#### [Data listing]
+-------+
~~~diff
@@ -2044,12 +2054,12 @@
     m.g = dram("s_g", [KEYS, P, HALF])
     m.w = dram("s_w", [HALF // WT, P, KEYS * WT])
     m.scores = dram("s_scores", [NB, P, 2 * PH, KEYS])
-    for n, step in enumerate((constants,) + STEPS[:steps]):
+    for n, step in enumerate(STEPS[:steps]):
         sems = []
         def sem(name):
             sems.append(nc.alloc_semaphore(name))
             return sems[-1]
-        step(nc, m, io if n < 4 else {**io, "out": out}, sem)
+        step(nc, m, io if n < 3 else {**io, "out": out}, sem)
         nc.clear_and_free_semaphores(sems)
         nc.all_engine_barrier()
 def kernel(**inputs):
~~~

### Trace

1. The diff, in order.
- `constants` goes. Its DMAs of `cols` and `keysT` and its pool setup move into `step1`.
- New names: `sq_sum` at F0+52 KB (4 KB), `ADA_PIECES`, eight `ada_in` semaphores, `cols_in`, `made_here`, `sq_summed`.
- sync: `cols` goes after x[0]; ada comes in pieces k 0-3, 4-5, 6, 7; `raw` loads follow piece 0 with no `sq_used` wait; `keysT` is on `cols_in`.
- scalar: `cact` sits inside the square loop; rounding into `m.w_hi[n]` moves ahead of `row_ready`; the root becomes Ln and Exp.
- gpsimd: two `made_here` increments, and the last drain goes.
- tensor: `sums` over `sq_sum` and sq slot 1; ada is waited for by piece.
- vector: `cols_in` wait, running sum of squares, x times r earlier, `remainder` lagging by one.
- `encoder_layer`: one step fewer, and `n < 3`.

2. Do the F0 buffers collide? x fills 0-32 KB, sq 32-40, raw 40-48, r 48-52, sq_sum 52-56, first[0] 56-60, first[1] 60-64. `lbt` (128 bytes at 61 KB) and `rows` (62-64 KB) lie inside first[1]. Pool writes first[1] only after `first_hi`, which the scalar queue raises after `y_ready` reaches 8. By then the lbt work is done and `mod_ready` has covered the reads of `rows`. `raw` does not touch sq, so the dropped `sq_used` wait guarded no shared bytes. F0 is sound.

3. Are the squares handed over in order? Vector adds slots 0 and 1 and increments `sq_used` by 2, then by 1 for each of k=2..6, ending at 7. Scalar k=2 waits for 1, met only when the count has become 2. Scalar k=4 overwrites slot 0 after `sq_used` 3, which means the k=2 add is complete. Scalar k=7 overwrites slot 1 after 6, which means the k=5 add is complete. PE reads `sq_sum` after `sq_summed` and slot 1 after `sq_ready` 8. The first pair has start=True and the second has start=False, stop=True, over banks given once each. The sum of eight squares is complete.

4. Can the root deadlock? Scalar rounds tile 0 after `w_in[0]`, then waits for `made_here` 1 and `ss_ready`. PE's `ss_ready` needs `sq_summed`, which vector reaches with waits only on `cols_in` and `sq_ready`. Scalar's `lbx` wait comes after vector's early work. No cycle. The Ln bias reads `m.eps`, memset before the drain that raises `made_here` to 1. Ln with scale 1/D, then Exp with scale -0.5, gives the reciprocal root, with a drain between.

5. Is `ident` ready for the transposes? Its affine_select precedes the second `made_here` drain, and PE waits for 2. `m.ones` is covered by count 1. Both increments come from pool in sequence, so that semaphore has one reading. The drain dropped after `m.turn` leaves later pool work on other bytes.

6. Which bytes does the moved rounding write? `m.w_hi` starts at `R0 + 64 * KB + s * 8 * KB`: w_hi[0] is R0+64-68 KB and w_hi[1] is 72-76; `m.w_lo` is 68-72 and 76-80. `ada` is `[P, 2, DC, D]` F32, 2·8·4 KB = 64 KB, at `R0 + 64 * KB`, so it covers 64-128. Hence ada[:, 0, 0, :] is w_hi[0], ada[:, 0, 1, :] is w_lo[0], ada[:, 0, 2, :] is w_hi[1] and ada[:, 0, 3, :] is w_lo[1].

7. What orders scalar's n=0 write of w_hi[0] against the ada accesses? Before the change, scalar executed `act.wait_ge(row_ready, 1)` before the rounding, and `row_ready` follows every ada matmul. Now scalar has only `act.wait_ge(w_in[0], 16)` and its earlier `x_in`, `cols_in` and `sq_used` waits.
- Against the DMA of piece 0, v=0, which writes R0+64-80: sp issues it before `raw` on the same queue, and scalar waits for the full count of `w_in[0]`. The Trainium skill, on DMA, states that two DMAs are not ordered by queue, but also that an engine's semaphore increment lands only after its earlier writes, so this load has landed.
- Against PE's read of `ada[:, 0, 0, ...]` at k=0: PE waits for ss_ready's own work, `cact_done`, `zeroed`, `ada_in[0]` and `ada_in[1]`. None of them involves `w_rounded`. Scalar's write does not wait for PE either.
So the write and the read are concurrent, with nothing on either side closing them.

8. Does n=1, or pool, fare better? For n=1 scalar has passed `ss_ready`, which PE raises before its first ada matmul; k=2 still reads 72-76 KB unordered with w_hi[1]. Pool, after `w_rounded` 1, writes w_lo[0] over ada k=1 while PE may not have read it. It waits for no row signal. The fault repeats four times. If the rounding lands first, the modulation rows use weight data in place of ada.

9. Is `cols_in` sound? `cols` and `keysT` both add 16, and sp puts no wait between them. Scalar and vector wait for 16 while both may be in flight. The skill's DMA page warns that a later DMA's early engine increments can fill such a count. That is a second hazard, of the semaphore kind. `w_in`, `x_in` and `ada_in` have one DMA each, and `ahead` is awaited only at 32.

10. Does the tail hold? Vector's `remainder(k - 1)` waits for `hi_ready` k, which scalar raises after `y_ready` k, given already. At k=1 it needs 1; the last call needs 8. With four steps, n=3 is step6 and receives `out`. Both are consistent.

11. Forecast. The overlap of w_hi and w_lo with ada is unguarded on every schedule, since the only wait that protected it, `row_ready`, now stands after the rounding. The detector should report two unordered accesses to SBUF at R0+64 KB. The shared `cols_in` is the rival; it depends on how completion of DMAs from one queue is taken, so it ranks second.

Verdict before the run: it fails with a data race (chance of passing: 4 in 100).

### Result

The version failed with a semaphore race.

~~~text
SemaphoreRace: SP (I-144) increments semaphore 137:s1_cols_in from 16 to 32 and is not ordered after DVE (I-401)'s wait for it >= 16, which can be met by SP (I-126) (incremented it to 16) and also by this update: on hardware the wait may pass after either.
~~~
+-------+
#### [Required work]
Please give back exactly the lines of this listing beginning at the line with "goes. Its DMAs" and ending with the line with "step fewer, and", both included, and nothing else.

#### [Response for this exercise]
- `constants` goes. Its DMAs of `cols` and `keysT` and its pool setup move into `step1`.
- New names: `sq_sum` at F0+52 KB (4 KB), `ADA_PIECES`, eight `ada_in` semaphores, `cols_in`, `made_here`, `sq_summed`.
- sync: `cols` goes after x[0]; ada comes in pieces k 0-3, 4-5, 6, 7; `raw` loads follow piece 0 with no `sq_used` wait; `keysT` is on `cols_in`.
- scalar: `cact` sits inside the square loop; rounding into `m.w_hi[n]` moves ahead of `row_ready`; the root becomes Ln and Exp.
- gpsimd: two `made_here` increments, and the last drain goes.
- tensor: `sums` over `sq_sum` and sq slot 1; ada is waited for by piece.
- vector: `cols_in` wait, running sum of squares, x times r earlier, `remainder` lagging by one.
- `encoder_layer`: one step fewer, and `n < 3`.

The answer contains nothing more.